- _Exercise goal_
Return each line in the records below that includes "gives".

Content starts

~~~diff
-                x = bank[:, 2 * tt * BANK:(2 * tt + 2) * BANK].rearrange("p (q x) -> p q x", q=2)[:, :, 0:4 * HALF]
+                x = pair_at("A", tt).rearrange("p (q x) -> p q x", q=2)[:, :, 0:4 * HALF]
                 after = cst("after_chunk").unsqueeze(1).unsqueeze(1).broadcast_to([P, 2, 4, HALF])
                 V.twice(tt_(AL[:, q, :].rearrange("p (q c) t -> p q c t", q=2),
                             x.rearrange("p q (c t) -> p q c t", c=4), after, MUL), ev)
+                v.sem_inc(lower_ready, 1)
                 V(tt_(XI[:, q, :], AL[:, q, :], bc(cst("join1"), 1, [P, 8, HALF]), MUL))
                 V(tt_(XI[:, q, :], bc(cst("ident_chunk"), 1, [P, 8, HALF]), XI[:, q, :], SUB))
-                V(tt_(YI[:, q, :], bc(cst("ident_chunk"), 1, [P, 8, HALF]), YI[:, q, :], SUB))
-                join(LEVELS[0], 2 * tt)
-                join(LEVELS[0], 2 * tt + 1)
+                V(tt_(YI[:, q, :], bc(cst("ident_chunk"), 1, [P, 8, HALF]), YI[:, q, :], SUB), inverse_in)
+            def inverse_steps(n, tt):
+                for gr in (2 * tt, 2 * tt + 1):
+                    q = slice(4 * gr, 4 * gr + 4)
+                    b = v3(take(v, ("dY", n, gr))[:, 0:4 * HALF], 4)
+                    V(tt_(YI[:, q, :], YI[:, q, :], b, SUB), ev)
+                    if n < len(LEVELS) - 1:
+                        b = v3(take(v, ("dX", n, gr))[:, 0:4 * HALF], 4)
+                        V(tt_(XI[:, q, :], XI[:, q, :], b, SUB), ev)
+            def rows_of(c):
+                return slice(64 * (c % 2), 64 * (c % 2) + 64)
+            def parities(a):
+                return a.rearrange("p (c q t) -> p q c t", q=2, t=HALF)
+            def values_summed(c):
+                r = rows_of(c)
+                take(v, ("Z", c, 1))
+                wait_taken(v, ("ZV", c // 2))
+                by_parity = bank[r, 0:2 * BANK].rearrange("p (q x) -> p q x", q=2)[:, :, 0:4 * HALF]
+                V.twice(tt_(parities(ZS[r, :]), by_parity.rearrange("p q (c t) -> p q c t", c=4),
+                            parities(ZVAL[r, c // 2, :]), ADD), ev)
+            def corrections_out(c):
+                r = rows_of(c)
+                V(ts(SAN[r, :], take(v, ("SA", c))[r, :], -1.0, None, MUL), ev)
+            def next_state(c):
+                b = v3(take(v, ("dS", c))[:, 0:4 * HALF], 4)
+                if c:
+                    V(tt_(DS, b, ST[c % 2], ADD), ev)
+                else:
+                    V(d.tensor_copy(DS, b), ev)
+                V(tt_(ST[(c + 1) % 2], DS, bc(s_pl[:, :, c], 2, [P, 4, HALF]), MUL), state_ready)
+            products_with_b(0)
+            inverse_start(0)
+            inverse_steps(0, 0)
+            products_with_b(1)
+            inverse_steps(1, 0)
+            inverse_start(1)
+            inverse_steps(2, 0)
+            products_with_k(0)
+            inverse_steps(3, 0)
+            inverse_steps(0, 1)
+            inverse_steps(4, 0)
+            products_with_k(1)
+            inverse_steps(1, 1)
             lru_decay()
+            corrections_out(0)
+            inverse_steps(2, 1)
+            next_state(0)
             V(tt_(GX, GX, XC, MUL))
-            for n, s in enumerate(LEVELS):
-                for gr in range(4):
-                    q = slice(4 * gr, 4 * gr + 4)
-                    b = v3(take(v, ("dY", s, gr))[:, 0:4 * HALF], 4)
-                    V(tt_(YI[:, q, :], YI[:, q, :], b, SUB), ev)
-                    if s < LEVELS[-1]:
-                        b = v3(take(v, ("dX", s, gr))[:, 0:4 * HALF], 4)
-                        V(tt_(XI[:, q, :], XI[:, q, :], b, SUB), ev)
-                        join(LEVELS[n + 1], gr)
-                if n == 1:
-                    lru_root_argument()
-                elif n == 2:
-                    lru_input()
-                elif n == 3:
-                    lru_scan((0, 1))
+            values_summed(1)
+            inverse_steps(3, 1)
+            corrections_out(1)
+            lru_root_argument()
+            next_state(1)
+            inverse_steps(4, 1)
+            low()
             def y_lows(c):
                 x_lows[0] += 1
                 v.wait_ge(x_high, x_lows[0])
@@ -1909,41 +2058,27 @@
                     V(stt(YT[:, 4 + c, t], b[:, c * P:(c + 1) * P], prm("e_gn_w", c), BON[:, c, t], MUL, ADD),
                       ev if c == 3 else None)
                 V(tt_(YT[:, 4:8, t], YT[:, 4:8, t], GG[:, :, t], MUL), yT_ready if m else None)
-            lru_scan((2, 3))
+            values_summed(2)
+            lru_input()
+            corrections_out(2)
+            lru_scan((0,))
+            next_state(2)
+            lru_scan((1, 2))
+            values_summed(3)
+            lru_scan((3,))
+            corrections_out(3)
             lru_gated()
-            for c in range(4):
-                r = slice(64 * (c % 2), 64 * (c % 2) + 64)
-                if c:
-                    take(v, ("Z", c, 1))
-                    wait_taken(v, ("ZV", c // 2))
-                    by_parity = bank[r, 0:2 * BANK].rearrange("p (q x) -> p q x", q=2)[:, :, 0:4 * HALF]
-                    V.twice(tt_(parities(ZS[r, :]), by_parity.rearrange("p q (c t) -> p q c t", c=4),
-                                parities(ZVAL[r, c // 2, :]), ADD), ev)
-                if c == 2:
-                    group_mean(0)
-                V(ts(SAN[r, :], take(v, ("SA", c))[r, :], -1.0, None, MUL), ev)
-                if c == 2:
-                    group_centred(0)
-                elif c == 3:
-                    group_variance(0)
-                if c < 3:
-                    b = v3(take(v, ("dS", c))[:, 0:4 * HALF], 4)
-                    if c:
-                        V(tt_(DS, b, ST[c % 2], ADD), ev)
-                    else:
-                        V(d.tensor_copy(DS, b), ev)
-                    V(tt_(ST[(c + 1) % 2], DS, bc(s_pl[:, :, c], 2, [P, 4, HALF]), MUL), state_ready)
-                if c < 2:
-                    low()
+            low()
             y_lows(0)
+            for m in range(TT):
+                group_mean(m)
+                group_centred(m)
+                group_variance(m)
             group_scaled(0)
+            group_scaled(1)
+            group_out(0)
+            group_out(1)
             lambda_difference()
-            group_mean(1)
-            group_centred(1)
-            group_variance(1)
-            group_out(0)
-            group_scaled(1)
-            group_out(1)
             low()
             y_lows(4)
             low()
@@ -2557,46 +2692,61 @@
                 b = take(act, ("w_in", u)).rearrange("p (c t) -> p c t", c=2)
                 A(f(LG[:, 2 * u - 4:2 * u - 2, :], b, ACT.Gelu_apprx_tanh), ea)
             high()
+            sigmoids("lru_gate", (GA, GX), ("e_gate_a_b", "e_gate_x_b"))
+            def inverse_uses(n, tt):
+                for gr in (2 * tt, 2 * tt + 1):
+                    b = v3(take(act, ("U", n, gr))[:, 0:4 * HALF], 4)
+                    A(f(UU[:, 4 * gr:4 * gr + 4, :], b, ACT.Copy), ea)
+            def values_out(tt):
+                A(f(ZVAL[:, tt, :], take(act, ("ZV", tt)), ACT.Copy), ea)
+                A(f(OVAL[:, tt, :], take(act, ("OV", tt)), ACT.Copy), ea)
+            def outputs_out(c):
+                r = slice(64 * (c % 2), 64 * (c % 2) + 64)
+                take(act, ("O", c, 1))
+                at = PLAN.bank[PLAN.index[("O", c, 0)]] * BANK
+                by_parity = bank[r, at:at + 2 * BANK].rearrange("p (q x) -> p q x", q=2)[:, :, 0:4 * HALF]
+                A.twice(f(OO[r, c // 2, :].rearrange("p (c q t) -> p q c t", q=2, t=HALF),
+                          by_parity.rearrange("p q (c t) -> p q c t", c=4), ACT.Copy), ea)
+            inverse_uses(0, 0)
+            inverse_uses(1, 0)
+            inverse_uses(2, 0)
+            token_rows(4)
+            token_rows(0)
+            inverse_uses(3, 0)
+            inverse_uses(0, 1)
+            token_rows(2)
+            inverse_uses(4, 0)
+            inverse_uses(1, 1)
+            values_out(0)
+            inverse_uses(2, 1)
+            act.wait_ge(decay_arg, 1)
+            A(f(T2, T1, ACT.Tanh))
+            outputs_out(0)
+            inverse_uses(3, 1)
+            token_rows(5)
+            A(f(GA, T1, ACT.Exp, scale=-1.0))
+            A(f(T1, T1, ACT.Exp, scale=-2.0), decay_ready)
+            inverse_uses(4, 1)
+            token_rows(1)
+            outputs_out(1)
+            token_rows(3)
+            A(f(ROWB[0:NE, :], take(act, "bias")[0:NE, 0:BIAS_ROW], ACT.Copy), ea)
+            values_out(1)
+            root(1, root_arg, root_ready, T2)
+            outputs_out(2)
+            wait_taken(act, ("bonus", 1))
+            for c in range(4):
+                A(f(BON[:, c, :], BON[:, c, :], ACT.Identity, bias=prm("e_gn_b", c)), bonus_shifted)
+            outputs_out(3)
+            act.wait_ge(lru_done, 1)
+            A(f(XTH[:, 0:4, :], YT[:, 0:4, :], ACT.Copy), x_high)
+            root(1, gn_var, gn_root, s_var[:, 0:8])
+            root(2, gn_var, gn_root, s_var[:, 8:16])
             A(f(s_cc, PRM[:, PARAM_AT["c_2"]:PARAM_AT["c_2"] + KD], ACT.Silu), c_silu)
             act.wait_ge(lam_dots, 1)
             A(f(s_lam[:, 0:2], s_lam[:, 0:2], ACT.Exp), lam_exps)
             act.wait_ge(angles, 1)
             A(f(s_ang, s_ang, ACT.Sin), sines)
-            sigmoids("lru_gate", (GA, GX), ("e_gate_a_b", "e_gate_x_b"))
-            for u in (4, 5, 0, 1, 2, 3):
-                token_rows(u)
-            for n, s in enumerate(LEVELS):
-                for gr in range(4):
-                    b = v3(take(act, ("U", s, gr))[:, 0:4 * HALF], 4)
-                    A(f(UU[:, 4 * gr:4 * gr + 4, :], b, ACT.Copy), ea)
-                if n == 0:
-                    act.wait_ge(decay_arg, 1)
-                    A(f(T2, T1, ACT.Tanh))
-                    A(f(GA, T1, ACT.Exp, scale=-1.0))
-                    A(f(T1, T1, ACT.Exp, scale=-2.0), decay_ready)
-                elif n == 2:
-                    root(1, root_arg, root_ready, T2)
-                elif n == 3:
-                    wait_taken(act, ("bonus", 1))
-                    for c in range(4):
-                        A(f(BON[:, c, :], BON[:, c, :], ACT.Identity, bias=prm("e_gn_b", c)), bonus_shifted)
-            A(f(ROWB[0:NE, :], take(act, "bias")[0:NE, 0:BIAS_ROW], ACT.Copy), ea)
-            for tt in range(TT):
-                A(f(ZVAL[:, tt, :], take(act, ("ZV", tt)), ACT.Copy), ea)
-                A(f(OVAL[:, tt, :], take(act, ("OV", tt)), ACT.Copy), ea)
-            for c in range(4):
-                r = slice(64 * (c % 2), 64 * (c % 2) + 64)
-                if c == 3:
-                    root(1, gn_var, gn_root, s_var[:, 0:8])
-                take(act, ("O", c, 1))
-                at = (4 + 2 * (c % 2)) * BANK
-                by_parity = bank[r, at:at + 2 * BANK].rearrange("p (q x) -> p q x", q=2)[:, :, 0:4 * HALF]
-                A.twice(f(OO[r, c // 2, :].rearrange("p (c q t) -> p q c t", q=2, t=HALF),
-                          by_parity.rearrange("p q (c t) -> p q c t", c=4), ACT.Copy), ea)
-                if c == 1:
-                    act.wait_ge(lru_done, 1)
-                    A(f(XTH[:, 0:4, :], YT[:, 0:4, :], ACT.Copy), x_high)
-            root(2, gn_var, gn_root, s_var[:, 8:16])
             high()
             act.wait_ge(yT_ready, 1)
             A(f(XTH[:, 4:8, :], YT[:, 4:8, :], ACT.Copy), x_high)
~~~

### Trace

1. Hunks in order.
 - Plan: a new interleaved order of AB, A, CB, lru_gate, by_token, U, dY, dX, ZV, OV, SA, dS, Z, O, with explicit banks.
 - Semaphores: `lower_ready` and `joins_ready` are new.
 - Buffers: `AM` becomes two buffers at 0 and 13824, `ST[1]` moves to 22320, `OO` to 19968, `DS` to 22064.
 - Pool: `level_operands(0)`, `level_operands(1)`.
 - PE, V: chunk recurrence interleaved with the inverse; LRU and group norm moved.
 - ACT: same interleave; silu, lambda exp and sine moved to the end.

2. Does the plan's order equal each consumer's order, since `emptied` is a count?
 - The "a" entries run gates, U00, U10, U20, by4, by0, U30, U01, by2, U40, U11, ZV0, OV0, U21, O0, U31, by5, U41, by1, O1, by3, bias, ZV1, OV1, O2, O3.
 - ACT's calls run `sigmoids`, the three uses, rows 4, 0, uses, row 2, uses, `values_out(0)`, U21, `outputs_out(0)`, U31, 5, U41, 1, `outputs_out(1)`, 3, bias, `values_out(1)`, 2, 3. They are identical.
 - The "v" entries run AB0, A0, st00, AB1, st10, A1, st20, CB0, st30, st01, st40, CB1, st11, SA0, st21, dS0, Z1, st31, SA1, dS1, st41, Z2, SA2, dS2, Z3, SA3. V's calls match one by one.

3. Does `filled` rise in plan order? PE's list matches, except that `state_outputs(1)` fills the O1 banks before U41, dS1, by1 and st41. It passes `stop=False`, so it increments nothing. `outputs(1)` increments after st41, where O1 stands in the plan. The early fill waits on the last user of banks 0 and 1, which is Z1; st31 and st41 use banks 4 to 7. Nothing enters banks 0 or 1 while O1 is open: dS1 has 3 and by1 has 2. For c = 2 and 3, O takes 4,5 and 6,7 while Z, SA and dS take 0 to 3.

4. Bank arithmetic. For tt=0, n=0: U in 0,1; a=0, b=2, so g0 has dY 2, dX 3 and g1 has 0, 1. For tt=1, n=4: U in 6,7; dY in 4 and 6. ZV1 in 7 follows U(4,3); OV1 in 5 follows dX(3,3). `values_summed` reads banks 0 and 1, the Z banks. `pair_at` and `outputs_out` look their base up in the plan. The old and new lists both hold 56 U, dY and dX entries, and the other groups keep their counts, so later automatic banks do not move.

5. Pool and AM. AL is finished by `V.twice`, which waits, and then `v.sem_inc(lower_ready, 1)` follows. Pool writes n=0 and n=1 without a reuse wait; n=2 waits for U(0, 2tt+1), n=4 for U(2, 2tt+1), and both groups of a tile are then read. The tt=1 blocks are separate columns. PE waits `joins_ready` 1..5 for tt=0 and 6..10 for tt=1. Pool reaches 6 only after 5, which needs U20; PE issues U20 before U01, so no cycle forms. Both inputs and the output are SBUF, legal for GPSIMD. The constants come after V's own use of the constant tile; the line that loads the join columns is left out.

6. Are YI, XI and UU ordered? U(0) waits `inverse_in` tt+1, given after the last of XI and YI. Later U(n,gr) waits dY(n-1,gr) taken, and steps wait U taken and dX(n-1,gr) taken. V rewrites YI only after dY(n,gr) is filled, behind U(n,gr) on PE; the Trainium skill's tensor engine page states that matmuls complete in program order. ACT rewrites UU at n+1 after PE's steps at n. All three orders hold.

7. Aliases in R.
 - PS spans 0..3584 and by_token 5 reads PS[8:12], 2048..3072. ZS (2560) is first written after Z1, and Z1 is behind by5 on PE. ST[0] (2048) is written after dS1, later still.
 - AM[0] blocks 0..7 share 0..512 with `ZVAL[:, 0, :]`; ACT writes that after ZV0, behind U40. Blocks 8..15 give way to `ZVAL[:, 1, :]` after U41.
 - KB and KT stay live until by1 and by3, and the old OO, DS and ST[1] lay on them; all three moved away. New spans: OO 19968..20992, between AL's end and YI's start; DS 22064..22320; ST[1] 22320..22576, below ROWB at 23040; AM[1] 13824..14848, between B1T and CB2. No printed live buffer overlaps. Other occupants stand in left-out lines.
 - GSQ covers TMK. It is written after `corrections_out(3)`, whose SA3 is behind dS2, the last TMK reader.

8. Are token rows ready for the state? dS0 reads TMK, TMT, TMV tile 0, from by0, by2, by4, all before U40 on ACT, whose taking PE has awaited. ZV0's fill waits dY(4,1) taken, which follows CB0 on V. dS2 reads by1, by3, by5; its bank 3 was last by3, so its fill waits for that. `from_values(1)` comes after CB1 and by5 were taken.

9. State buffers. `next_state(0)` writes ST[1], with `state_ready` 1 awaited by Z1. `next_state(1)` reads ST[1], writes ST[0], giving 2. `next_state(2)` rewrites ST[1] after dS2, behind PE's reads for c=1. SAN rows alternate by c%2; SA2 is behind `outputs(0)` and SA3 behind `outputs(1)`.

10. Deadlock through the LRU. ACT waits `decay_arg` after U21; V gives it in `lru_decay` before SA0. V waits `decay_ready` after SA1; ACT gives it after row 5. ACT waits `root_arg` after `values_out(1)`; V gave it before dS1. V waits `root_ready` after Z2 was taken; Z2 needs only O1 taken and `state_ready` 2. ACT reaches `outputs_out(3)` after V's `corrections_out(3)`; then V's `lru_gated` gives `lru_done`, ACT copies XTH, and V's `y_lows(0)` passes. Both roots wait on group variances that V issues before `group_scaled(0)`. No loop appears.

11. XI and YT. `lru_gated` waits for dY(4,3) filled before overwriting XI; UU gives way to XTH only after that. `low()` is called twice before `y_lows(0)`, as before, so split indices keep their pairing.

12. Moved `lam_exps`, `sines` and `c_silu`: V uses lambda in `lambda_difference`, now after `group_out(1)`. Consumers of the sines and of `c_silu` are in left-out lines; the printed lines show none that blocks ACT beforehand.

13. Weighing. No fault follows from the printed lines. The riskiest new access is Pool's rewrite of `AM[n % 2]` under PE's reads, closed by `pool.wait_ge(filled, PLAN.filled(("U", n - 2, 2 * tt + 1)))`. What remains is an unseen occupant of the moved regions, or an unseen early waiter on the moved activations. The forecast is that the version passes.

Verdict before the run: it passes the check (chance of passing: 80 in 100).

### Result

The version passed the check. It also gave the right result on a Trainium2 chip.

Content ends
Content starts

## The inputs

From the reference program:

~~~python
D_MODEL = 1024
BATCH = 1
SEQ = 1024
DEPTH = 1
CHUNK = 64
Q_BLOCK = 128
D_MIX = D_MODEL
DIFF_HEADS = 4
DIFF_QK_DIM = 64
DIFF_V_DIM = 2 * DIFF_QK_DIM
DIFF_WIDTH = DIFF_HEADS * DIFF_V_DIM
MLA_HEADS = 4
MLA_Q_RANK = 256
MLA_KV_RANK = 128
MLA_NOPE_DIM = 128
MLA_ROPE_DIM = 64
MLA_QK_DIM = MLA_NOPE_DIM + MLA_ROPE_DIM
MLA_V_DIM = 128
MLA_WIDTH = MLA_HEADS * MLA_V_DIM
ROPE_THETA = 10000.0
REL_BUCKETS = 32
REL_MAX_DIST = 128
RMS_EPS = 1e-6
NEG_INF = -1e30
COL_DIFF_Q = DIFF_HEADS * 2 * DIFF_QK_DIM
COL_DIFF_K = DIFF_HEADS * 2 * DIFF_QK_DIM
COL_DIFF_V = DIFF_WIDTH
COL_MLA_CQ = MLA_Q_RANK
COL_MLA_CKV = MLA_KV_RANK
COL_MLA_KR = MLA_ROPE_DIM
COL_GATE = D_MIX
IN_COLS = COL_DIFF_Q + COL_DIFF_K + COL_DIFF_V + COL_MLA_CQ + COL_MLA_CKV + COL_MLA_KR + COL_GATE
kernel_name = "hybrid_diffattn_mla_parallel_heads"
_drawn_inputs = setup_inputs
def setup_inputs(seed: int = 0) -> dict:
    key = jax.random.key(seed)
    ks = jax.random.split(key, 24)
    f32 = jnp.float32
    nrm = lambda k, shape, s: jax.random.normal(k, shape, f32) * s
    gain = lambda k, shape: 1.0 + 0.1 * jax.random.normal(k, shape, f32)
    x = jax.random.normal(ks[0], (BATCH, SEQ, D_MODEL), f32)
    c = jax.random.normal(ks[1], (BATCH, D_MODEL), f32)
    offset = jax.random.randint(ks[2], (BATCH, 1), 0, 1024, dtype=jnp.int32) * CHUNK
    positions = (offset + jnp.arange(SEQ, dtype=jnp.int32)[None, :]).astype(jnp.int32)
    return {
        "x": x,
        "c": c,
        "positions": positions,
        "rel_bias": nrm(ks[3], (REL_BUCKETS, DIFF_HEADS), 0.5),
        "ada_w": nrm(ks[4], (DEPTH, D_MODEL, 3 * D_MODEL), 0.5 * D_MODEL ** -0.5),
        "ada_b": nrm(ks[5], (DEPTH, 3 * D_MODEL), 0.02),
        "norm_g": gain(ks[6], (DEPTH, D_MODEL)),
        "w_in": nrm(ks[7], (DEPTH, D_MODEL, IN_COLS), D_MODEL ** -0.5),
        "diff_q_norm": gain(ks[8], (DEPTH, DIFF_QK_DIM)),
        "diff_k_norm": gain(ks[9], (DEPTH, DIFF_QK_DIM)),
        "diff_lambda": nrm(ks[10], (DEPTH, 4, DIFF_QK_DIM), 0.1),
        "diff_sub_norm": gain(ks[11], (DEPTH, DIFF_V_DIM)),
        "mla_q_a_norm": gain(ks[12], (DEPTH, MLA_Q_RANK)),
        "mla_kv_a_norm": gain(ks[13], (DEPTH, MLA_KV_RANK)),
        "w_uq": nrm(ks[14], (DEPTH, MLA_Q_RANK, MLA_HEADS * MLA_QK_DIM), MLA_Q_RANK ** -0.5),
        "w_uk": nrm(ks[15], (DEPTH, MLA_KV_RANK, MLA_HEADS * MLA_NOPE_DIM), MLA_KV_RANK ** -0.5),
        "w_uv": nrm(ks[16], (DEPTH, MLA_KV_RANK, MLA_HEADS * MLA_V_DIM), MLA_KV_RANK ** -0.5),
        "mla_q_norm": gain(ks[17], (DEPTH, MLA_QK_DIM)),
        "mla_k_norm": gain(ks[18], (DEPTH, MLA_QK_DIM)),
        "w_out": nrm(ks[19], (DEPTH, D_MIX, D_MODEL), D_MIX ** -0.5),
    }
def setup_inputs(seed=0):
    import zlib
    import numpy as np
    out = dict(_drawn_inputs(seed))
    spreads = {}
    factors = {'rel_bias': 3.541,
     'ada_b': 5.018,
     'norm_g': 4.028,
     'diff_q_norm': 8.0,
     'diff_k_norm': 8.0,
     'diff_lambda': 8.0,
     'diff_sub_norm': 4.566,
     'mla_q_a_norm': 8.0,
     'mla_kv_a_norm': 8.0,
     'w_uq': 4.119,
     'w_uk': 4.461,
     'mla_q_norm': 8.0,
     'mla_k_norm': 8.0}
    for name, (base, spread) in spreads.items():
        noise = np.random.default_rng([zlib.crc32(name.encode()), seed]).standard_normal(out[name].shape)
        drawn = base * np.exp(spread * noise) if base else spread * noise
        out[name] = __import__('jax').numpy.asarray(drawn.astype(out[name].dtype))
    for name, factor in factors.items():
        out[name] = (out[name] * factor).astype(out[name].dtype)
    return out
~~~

Content ends

- _Answer to the problem_
10. Deadlock through the LRU. ACT waits `decay_arg` after U21; V gives it in `lru_decay` before SA0. V waits `decay_ready` after SA1; ACT gives it after row 5. ACT waits `root_arg` after `values_out(1)`; V gave it before dS1. V waits `root_ready` after Z2 was taken; Z2 needs only O1 taken and `state_ready` 2. ACT reaches `outputs_out(3)` after V's `corrections_out(3)`; then V's `lru_gated` gives `lru_done`, ACT copies XTH, and V's `y_lows(0)` passes. Both roots wait on group variances that V issues before `group_scaled(0)`. No loop appears.
11. XI and YT. `lru_gated` waits for dY(4,3) filled before overwriting XI; UU gives way to XTH only after that. `low()` is called twice before `y_lows(0)`, as before, so split indices keep their pairing.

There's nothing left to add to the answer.